▸ WHAT YOU HAVE TO DO
With the records in front of you, set every one of them down exactly.

GIVEN DATA below:

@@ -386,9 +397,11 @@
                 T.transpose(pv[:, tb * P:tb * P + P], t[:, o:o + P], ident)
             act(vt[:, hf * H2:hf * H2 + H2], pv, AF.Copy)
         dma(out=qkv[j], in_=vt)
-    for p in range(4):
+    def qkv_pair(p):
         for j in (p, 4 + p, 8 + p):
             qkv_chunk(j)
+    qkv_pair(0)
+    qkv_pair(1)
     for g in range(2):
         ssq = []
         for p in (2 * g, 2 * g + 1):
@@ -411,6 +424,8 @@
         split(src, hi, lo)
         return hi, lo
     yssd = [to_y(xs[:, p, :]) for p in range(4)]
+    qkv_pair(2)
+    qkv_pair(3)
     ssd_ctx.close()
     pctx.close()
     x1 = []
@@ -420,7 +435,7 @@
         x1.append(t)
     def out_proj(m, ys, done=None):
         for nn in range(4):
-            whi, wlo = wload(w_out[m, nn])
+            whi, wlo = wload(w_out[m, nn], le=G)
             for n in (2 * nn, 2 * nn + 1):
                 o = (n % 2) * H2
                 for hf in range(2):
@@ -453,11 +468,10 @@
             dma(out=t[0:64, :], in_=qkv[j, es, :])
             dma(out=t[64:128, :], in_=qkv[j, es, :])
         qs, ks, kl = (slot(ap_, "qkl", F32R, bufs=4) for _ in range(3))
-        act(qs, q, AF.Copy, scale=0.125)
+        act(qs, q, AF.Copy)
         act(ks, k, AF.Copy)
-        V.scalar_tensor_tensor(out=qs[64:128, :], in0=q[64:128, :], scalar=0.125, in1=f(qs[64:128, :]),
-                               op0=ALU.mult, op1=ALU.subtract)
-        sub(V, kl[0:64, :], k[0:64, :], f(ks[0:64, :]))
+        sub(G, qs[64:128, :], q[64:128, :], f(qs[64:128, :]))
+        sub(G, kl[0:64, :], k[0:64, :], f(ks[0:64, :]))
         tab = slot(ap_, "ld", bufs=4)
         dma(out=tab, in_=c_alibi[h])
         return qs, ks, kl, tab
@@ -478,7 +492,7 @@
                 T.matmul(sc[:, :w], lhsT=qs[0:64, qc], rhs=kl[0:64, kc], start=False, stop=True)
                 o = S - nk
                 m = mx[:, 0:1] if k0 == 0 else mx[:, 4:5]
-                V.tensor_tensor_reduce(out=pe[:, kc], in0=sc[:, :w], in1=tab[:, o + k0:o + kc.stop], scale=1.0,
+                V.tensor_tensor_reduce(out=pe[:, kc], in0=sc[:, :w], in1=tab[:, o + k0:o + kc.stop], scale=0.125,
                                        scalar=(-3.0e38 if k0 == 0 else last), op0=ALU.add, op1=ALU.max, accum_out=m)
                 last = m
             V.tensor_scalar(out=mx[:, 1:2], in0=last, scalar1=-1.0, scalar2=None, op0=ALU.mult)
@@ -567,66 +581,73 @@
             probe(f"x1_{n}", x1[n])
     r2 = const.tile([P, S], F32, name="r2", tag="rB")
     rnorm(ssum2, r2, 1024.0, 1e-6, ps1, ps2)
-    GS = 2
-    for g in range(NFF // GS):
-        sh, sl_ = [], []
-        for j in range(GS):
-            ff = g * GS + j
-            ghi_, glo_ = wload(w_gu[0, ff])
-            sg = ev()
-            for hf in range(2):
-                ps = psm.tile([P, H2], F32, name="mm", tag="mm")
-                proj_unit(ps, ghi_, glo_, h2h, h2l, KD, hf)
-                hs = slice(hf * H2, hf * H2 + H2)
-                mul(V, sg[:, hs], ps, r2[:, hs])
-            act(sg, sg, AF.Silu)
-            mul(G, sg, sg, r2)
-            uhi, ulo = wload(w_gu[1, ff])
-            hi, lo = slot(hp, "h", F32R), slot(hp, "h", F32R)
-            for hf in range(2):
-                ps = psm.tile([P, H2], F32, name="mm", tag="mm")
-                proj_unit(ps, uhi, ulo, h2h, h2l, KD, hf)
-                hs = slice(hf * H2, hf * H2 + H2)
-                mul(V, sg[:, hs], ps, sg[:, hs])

End of GIVEN DATA.

▸ YOUR RESPONSE
@@ -386,9 +397,11 @@
                 T.transpose(pv[:, tb * P:tb * P + P], t[:, o:o + P], ident)
             act(vt[:, hf * H2:hf * H2 + H2], pv, AF.Copy)
         dma(out=qkv[j], in_=vt)
-    for p in range(4):
+    def qkv_pair(p):
         for j in (p, 4 + p, 8 + p):
             qkv_chunk(j)
+    qkv_pair(0)
+    qkv_pair(1)
     for g in range(2):
         ssq = []
         for p in (2 * g, 2 * g + 1):
@@ -411,6 +424,8 @@
         split(src, hi, lo)
         return hi, lo
     yssd = [to_y(xs[:, p, :]) for p in range(4)]
+    qkv_pair(2)
+    qkv_pair(3)
     ssd_ctx.close()
     pctx.close()
     x1 = []
@@ -420,7 +435,7 @@
         x1.append(t)
     def out_proj(m, ys, done=None):
         for nn in range(4):
-            whi, wlo = wload(w_out[m, nn])
+            whi, wlo = wload(w_out[m, nn], le=G)
             for n in (2 * nn, 2 * nn + 1):
                 o = (n % 2) * H2
                 for hf in range(2):
@@ -453,11 +468,10 @@
             dma(out=t[0:64, :], in_=qkv[j, es, :])
             dma(out=t[64:128, :], in_=qkv[j, es, :])
         qs, ks, kl = (slot(ap_, "qkl", F32R, bufs=4) for _ in range(3))
-        act(qs, q, AF.Copy, scale=0.125)
+        act(qs, q, AF.Copy)
         act(ks, k, AF.Copy)
-        V.scalar_tensor_tensor(out=qs[64:128, :], in0=q[64:128, :], scalar=0.125, in1=f(qs[64:128, :]),
-                               op0=ALU.mult, op1=ALU.subtract)
-        sub(V, kl[0:64, :], k[0:64, :], f(ks[0:64, :]))
+        sub(G, qs[64:128, :], q[64:128, :], f(qs[64:128, :]))
+        sub(G, kl[0:64, :], k[0:64, :], f(ks[0:64, :]))
         tab = slot(ap_, "ld", bufs=4)
         dma(out=tab, in_=c_alibi[h])
         return qs, ks, kl, tab
@@ -478,7 +492,7 @@
                 T.matmul(sc[:, :w], lhsT=qs[0:64, qc], rhs=kl[0:64, kc], start=False, stop=True)
                 o = S - nk
                 m = mx[:, 0:1] if k0 == 0 else mx[:, 4:5]
-                V.tensor_tensor_reduce(out=pe[:, kc], in0=sc[:, :w], in1=tab[:, o + k0:o + kc.stop], scale=1.0,
+                V.tensor_tensor_reduce(out=pe[:, kc], in0=sc[:, :w], in1=tab[:, o + k0:o + kc.stop], scale=0.125,
                                        scalar=(-3.0e38 if k0 == 0 else last), op0=ALU.add, op1=ALU.max, accum_out=m)
                 last = m
             V.tensor_scalar(out=mx[:, 1:2], in0=last, scalar1=-1.0, scalar2=None, op0=ALU.mult)
@@ -567,66 +581,73 @@
             probe(f"x1_{n}", x1[n])
     r2 = const.tile([P, S], F32, name="r2", tag="rB")
     rnorm(ssum2, r2, 1024.0, 1e-6, ps1, ps2)
-    GS = 2
-    for g in range(NFF // GS):
-        sh, sl_ = [], []
-        for j in range(GS):
-            ff = g * GS + j
-            ghi_, glo_ = wload(w_gu[0, ff])
-            sg = ev()
-            for hf in range(2):
-                ps = psm.tile([P, H2], F32, name="mm", tag="mm")
-                proj_unit(ps, ghi_, glo_, h2h, h2l, KD, hf)
-                hs = slice(hf * H2, hf * H2 + H2)
-                mul(V, sg[:, hs], ps, r2[:, hs])
-            act(sg, sg, AF.Silu)
-            mul(G, sg, sg, r2)
-            uhi, ulo = wload(w_gu[1, ff])
-            hi, lo = slot(hp, "h", F32R), slot(hp, "h", F32R)
-            for hf in range(2):
-                ps = psm.tile([P, H2], F32, name="mm", tag="mm")
-                proj_unit(ps, uhi, ulo, h2h, h2l, KD, hf)
-                hs = slice(hf * H2, hf * H2 + H2)
-                mul(V, sg[:, hs], ps, sg[:, hs])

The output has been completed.